--- START ---

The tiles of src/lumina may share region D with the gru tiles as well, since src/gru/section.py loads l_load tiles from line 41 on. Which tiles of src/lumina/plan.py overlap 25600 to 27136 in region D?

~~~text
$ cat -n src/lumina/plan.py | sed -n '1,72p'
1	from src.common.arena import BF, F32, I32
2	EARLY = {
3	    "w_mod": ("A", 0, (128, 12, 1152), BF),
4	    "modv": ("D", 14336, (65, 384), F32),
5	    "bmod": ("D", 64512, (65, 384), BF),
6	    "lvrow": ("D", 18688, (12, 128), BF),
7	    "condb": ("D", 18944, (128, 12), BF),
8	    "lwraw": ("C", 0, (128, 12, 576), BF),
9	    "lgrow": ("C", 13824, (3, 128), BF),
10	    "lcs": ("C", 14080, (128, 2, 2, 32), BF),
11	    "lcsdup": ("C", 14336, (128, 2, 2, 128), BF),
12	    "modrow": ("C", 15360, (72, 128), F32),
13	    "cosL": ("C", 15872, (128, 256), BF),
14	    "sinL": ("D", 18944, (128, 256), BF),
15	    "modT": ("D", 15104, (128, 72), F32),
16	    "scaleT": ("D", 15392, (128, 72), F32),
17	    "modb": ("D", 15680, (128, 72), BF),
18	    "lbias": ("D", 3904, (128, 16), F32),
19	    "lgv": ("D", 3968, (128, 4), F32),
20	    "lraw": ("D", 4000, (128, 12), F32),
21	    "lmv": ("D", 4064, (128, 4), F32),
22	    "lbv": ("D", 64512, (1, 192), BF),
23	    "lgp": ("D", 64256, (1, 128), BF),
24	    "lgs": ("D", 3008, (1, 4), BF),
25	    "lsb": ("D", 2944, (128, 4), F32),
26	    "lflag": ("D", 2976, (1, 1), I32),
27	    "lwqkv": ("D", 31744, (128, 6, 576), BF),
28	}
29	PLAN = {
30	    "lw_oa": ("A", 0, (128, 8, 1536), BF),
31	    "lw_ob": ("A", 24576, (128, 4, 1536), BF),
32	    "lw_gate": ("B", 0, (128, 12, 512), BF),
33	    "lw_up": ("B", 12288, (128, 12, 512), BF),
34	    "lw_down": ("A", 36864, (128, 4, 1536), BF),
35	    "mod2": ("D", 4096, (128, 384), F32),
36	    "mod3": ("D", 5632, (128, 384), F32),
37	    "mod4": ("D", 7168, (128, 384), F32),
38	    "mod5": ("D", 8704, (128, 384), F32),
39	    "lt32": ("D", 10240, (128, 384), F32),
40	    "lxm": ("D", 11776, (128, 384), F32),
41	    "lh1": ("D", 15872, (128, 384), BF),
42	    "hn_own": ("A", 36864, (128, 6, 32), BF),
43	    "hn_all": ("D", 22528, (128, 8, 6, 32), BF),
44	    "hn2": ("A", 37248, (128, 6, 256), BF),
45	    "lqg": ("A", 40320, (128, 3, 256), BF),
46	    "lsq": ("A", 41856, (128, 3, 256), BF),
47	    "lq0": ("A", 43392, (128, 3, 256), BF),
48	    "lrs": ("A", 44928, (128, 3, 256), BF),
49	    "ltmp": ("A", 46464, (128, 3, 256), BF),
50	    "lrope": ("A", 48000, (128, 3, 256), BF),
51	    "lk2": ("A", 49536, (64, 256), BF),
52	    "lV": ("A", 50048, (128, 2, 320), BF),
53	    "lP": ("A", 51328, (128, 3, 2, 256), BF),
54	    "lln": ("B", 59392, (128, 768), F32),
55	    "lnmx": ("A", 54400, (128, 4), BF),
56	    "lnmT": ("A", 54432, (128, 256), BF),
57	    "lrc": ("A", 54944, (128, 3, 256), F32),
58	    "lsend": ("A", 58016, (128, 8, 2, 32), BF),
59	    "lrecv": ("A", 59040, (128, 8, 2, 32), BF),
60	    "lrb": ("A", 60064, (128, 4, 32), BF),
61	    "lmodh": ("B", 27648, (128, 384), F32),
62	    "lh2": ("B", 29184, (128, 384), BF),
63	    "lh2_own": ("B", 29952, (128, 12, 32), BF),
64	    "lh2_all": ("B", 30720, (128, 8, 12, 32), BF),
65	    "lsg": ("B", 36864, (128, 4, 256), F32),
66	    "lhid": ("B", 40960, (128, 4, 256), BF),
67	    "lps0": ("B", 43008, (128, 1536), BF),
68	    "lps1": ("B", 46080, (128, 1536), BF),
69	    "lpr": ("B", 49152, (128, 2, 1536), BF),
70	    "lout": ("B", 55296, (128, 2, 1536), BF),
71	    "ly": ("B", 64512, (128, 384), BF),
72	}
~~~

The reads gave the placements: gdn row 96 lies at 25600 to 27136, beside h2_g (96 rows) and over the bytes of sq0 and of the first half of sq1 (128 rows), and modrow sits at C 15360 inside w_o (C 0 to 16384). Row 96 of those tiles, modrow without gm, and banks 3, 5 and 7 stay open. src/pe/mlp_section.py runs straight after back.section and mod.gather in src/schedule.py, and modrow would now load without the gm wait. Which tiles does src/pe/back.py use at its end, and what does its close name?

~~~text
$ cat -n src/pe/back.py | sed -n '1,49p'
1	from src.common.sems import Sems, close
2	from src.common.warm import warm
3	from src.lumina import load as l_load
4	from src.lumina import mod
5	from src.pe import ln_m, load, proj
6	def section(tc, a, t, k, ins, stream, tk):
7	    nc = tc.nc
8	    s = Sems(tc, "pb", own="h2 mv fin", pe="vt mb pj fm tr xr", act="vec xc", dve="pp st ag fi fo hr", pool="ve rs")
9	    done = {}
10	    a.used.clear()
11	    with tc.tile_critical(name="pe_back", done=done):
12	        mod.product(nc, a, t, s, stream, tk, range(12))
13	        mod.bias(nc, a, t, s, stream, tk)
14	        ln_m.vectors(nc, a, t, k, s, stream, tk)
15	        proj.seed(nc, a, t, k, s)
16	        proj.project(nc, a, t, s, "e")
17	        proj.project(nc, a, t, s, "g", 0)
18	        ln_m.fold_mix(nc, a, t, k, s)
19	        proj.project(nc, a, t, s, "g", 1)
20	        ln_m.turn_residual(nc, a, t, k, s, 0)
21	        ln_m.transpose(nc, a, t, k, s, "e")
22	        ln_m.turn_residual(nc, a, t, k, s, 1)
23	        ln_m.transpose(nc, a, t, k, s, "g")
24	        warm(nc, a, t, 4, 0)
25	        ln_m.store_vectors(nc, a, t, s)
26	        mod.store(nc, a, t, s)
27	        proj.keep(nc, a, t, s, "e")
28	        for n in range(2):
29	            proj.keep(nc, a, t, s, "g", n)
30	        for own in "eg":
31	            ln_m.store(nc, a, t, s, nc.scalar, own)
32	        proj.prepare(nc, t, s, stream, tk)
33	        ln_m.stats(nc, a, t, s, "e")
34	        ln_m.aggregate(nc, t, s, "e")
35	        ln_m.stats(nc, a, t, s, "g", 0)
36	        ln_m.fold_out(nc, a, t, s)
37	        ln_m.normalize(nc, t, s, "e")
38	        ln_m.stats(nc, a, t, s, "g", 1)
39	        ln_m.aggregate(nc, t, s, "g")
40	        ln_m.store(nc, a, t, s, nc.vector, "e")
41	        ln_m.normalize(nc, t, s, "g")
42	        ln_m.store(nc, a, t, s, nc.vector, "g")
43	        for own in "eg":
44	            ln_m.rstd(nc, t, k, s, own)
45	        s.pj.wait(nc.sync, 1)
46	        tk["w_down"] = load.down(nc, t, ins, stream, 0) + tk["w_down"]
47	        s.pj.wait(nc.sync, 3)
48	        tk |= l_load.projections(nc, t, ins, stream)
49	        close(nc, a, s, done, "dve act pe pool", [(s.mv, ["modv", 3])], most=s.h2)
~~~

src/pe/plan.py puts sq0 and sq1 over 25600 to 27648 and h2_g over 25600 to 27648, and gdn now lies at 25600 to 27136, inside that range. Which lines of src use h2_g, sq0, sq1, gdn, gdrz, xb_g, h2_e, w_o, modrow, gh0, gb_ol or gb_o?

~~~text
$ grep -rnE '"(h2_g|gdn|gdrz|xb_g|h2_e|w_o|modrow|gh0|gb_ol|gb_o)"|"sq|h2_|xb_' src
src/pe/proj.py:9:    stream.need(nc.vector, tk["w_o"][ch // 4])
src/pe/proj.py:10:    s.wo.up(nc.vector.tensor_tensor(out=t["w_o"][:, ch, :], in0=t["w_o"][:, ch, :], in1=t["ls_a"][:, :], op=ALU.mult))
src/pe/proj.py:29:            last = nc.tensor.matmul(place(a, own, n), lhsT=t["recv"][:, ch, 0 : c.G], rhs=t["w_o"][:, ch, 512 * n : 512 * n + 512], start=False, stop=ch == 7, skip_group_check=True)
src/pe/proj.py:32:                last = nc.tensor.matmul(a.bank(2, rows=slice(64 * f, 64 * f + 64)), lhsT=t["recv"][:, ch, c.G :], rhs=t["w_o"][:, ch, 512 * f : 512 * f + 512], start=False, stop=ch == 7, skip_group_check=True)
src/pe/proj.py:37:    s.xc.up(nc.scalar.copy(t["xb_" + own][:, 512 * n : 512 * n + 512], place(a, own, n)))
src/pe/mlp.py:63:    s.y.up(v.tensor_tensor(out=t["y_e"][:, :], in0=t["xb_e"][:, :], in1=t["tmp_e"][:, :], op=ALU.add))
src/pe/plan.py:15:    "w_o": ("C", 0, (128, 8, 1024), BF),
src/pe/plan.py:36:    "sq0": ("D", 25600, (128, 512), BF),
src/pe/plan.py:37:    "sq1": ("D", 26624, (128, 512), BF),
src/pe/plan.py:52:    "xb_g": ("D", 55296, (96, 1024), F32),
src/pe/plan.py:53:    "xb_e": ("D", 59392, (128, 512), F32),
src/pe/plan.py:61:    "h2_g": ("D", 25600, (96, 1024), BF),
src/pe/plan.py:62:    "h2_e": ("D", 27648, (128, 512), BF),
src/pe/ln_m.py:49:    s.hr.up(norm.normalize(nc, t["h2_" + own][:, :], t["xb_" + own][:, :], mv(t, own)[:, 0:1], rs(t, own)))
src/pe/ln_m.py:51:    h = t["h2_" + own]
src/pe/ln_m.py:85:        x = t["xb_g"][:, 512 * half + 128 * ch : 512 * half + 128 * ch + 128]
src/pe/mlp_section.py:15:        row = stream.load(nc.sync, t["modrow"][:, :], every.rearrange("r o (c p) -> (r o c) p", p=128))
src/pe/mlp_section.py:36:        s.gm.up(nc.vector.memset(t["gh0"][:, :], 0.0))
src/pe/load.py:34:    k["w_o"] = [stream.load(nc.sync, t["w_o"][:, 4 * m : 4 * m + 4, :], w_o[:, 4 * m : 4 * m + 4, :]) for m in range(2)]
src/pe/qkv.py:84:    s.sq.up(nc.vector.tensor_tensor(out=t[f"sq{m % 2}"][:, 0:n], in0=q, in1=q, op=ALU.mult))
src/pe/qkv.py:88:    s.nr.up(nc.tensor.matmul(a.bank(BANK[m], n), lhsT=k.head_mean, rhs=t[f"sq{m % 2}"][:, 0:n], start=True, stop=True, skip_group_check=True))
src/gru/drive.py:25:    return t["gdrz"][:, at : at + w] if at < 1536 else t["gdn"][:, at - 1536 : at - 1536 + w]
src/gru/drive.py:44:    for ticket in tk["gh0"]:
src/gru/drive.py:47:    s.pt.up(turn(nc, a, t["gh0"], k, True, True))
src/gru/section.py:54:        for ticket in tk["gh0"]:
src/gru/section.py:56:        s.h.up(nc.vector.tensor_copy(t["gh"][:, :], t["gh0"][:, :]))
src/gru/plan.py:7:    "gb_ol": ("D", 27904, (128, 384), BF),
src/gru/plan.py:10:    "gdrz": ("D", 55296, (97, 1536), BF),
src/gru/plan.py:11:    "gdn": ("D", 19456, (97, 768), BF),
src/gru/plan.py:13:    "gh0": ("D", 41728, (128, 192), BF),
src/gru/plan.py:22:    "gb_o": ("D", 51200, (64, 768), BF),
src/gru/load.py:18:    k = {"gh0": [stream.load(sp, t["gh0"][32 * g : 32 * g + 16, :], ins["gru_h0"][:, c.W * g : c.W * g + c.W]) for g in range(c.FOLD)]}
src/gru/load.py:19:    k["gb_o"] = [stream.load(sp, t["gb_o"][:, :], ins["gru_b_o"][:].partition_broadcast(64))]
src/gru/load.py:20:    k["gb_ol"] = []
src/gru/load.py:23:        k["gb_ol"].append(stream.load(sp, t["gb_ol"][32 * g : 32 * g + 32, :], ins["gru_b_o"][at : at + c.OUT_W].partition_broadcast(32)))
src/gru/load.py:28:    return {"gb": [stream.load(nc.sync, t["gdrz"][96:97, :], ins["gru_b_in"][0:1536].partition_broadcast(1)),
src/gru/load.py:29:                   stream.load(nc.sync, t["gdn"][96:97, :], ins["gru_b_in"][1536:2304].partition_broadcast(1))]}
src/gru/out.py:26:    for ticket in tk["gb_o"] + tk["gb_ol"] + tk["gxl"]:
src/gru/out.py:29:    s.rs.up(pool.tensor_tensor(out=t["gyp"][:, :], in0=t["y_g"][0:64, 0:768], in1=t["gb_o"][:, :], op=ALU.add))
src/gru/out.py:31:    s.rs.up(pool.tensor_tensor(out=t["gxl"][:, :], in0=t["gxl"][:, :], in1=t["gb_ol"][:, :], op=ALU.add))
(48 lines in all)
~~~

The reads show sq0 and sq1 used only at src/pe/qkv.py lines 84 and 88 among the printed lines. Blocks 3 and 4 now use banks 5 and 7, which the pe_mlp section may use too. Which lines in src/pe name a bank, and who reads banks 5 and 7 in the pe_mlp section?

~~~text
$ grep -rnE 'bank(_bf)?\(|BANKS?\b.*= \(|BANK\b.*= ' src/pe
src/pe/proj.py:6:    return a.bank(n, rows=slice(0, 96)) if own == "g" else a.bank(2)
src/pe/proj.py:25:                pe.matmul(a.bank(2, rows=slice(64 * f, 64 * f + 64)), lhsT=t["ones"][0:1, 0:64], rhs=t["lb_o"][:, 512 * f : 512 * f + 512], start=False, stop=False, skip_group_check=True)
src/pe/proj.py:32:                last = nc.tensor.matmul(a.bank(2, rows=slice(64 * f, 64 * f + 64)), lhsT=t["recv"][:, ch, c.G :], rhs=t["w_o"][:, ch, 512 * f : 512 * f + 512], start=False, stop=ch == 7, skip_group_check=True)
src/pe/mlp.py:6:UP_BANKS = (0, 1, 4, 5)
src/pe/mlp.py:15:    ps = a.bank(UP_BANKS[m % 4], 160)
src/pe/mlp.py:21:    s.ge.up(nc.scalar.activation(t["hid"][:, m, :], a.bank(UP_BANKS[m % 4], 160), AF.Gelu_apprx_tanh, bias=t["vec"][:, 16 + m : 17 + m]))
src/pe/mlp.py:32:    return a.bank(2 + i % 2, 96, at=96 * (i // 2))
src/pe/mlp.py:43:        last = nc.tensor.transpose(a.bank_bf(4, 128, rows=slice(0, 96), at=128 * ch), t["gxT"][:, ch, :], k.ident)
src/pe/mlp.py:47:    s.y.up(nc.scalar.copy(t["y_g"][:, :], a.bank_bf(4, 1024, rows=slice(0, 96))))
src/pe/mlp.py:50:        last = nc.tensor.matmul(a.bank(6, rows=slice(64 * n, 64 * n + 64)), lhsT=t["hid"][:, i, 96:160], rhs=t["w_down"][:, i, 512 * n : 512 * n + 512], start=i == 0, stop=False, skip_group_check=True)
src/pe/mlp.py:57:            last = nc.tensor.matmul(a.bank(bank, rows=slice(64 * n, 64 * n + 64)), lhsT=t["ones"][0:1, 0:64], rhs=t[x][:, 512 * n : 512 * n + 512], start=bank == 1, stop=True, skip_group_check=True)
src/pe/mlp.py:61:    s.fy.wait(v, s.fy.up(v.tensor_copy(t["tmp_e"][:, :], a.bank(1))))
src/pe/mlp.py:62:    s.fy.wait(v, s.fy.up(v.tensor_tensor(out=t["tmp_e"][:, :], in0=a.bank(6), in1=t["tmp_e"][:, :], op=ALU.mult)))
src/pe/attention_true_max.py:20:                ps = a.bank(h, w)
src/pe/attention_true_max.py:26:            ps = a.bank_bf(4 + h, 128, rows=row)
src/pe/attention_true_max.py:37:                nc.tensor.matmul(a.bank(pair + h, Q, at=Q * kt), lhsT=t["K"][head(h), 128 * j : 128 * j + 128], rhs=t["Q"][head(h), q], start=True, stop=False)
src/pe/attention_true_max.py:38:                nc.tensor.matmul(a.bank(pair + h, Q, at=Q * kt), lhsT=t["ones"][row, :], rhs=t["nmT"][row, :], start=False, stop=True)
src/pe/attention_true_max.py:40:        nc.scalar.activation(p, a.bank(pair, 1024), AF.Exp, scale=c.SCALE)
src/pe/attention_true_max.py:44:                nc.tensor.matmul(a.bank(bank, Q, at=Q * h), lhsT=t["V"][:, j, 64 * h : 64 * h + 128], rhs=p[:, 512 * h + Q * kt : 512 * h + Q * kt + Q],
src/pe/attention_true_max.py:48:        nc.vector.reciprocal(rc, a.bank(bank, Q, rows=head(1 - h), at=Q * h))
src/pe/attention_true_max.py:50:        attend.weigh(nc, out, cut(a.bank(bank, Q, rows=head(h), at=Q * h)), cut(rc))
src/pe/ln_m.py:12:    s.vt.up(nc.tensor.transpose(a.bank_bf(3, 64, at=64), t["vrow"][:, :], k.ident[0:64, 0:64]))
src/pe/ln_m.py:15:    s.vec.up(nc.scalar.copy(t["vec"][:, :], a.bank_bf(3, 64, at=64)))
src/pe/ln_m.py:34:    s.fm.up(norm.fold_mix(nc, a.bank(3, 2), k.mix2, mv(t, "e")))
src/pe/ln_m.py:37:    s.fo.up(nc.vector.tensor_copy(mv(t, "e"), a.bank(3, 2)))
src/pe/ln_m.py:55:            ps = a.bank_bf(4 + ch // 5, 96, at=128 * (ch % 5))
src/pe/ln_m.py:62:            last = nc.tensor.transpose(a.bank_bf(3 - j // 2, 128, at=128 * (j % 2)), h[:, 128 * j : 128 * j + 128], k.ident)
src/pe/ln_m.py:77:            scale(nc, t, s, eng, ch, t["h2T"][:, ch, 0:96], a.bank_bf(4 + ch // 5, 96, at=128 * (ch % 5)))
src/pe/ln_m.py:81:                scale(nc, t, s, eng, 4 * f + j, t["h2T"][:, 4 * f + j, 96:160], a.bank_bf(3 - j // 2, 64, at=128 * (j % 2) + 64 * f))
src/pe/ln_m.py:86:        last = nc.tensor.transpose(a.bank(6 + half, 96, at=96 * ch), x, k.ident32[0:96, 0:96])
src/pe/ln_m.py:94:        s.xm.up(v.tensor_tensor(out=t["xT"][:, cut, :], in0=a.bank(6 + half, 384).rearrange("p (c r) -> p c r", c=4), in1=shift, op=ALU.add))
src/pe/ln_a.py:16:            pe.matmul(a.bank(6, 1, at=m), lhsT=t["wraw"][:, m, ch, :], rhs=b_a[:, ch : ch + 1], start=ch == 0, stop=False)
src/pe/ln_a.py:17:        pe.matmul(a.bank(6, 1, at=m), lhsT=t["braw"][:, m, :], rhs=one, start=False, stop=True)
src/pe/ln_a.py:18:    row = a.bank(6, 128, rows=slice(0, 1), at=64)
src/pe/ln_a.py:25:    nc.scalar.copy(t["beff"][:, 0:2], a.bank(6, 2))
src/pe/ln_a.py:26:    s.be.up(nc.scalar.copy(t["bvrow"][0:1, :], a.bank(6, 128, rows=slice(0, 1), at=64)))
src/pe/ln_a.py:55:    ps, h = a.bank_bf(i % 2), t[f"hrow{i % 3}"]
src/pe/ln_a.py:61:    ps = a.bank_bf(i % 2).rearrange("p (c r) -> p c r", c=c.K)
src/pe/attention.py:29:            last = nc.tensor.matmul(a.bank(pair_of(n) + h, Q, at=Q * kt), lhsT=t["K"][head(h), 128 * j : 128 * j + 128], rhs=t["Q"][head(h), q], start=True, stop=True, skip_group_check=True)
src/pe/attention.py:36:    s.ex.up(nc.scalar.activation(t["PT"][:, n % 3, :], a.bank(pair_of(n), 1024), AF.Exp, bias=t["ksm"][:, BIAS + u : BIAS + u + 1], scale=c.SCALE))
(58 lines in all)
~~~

--- END ---

### Action item
Count each line above in which the string "Sems" appears, then state only the total.

### Completed task
2